◆ What you have to do ◆
Give again, word for word, every line below from the one that has "### What to carry to other kernels" through the one that has "The same 427", both included, and no others.

◆ Working data ◆
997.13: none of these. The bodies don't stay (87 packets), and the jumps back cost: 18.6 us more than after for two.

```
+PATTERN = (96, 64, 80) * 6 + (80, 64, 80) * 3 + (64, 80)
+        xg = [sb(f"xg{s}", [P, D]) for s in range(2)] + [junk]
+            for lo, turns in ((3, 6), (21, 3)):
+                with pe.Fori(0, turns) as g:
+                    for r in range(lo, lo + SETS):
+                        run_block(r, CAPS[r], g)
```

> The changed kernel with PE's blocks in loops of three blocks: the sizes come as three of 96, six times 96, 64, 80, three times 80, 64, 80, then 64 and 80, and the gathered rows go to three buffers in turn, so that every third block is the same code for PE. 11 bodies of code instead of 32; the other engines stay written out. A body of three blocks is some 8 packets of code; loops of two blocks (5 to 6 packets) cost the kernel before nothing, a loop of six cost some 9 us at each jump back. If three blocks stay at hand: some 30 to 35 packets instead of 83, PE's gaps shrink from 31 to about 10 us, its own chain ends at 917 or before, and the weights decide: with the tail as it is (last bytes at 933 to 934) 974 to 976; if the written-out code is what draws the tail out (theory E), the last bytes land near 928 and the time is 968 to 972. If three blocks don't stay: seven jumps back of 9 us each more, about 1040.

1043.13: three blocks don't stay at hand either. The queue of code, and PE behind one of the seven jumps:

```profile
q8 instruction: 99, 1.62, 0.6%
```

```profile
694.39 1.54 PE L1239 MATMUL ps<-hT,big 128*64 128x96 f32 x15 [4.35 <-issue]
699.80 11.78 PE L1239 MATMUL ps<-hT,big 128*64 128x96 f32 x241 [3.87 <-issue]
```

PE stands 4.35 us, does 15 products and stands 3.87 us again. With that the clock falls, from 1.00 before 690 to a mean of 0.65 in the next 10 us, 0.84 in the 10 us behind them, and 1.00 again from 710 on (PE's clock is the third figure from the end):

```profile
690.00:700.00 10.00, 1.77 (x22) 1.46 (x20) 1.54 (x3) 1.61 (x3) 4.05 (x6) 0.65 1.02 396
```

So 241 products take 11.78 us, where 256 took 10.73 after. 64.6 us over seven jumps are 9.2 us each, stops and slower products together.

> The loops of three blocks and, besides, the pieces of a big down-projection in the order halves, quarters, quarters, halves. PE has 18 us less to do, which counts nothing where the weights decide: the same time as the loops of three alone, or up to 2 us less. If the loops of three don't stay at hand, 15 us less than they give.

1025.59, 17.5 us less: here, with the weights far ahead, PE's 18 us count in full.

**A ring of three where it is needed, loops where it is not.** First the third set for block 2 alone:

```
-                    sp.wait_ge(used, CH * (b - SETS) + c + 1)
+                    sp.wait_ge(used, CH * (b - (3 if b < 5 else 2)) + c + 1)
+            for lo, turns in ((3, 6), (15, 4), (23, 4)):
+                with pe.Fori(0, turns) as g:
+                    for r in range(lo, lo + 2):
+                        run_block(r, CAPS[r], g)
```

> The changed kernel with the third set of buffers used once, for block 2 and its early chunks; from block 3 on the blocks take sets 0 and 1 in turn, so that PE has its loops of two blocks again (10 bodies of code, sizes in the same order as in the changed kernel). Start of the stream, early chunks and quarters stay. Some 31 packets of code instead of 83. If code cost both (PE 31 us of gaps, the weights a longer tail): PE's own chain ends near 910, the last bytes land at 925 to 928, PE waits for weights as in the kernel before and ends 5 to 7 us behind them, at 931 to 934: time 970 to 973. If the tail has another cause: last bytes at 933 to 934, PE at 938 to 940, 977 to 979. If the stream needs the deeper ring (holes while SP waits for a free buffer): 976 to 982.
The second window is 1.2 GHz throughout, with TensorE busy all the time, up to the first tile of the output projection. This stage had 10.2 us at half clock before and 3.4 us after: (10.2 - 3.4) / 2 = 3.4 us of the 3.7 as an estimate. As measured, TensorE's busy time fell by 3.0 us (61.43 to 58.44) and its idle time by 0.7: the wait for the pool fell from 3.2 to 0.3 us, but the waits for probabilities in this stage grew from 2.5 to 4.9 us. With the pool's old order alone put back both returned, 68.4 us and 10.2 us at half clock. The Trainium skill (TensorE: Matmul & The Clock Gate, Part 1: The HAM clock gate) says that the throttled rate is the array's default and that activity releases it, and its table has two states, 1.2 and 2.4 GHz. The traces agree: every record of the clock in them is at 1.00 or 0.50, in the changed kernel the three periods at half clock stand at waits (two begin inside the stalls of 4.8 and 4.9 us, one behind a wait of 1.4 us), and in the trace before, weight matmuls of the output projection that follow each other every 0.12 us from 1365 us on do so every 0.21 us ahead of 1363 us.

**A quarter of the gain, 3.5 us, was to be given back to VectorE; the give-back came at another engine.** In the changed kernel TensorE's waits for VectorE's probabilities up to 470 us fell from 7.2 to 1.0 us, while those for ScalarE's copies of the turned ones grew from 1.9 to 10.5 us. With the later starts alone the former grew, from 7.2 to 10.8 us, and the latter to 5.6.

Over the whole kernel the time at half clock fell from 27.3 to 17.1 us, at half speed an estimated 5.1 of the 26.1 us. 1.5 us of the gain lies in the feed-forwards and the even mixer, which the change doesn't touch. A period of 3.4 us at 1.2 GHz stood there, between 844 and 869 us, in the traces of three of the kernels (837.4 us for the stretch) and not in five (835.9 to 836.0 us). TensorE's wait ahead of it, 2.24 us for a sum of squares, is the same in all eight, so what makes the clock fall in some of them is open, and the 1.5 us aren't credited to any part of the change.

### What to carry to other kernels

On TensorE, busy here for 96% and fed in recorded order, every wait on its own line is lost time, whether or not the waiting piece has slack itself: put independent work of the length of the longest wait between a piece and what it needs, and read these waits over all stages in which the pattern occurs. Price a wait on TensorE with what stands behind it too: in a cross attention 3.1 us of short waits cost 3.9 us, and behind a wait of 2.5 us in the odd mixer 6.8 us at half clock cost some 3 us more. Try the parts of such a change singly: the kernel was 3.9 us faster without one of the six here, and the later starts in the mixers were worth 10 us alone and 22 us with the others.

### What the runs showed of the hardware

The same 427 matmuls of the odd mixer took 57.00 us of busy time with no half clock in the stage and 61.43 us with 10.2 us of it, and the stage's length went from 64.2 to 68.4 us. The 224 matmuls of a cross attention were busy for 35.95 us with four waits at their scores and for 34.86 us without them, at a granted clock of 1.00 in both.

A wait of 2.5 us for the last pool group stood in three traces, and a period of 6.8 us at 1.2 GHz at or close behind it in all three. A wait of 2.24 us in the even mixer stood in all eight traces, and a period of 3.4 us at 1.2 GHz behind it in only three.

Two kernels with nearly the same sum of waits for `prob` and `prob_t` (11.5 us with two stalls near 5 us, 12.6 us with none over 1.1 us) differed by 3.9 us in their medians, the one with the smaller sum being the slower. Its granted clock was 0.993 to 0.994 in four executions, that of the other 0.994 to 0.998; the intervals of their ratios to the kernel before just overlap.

◆ Solution to the problem ◆
### What to carry to other kernels

On TensorE, busy here for 96% and fed in recorded order, every wait on its own line is lost time, whether or not the waiting piece has slack itself: put independent work of the length of the longest wait between a piece and what it needs, and read these waits over all stages in which the pattern occurs. Price a wait on TensorE with what stands behind it too: in a cross attention 3.1 us of short waits cost 3.9 us, and behind a wait of 2.5 us in the odd mixer 6.8 us at half clock cost some 3 us more. Try the parts of such a change singly: the kernel was 3.9 us faster without one of the six here, and the later starts in the mixers were worth 10 us alone and 22 us with the others.

### What the runs showed of the hardware

The same 427 matmuls of the odd mixer took 57.00 us of busy time with no half clock in the stage and 61.43 us with 10.2 us of it, and the stage's length went from 64.2 to 68.4 us. The 224 matmuls of a cross attention were busy for 35.95 us with four waits at their scores and for 34.86 us without them, at a granted clock of 1.00 in both.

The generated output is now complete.